__Task goal__.
Lines from the beginning of the data below through the one containing "f32 = jnp.float32" are to be printed exactly as they appear.

[Data provided — start]

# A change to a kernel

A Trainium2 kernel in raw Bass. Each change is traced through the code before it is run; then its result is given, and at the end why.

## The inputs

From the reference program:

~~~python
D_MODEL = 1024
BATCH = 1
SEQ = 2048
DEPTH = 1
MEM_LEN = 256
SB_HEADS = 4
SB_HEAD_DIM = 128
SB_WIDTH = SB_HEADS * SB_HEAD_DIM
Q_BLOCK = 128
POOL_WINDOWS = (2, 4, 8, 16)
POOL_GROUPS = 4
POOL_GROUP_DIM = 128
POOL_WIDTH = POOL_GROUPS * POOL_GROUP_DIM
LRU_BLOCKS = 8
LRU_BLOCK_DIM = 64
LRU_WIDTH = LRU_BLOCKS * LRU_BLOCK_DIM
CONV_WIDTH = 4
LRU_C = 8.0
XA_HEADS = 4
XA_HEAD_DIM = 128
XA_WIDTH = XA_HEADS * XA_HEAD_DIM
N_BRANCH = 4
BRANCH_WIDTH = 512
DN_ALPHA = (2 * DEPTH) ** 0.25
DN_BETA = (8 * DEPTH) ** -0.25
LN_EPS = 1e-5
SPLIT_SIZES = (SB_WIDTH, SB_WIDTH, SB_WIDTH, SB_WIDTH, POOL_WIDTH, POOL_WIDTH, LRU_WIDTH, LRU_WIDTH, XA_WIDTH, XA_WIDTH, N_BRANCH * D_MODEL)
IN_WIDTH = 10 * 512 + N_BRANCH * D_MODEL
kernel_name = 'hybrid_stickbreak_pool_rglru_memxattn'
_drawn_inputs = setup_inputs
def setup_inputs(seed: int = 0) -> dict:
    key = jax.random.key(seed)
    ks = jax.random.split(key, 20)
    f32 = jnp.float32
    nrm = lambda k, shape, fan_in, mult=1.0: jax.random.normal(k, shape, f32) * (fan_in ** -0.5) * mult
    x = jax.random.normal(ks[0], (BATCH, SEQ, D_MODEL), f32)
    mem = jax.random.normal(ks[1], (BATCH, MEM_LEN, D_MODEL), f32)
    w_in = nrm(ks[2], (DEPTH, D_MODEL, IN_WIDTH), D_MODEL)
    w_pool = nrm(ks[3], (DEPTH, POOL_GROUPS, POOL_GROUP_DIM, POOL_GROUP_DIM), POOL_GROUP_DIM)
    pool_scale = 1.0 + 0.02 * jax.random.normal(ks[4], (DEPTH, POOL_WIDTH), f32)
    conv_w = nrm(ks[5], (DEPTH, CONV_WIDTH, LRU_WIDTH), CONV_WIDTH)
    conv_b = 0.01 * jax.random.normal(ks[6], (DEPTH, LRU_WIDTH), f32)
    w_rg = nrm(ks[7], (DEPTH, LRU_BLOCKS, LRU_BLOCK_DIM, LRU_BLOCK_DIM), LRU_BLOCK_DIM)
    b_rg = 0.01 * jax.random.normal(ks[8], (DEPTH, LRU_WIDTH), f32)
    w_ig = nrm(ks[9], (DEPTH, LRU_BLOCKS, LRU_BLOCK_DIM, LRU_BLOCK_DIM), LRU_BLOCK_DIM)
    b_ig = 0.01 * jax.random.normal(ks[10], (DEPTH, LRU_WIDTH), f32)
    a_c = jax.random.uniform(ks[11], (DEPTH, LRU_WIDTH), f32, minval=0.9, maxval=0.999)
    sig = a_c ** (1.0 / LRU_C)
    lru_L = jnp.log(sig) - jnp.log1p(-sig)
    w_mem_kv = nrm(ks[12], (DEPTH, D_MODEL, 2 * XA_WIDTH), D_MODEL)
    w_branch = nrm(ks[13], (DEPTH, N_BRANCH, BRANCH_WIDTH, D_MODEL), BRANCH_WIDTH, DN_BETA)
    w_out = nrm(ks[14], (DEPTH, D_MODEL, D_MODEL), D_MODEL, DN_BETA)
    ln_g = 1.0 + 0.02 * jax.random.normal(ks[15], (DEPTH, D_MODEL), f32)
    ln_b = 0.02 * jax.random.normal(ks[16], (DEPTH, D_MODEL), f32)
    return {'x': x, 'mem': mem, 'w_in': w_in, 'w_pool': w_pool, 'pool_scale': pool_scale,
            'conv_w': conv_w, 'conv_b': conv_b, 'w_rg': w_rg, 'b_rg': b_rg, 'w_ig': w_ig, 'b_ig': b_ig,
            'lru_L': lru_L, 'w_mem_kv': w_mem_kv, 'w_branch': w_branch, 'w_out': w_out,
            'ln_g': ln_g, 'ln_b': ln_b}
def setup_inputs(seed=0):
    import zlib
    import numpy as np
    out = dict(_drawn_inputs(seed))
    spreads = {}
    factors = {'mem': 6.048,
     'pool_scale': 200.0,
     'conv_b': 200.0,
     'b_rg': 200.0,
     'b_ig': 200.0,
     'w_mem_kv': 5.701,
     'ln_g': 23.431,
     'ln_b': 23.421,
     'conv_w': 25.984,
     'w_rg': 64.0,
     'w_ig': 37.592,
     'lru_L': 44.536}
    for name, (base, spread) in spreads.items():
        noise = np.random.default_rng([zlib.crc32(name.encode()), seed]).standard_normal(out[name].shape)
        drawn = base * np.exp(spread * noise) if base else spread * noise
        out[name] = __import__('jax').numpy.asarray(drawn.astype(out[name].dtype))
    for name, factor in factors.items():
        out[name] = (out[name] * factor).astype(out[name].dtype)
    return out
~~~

[Data provided — finish]

__Completed exercise__.
# A change to a kernel

A Trainium2 kernel in raw Bass. Each change is traced through the code before it is run; then its result is given, and at the end why.

## The inputs

From the reference program:

~~~python
D_MODEL = 1024
BATCH = 1
SEQ = 2048
DEPTH = 1
MEM_LEN = 256
SB_HEADS = 4
SB_HEAD_DIM = 128
SB_WIDTH = SB_HEADS * SB_HEAD_DIM
Q_BLOCK = 128
POOL_WINDOWS = (2, 4, 8, 16)
POOL_GROUPS = 4
POOL_GROUP_DIM = 128
POOL_WIDTH = POOL_GROUPS * POOL_GROUP_DIM
LRU_BLOCKS = 8
LRU_BLOCK_DIM = 64
LRU_WIDTH = LRU_BLOCKS * LRU_BLOCK_DIM
CONV_WIDTH = 4
LRU_C = 8.0
XA_HEADS = 4
XA_HEAD_DIM = 128
XA_WIDTH = XA_HEADS * XA_HEAD_DIM
N_BRANCH = 4
BRANCH_WIDTH = 512
DN_ALPHA = (2 * DEPTH) ** 0.25
DN_BETA = (8 * DEPTH) ** -0.25
LN_EPS = 1e-5
SPLIT_SIZES = (SB_WIDTH, SB_WIDTH, SB_WIDTH, SB_WIDTH, POOL_WIDTH, POOL_WIDTH, LRU_WIDTH, LRU_WIDTH, XA_WIDTH, XA_WIDTH, N_BRANCH * D_MODEL)
IN_WIDTH = 10 * 512 + N_BRANCH * D_MODEL
kernel_name = 'hybrid_stickbreak_pool_rglru_memxattn'
_drawn_inputs = setup_inputs
def setup_inputs(seed: int = 0) -> dict:
    key = jax.random.key(seed)
    ks = jax.random.split(key, 20)
    f32 = jnp.float32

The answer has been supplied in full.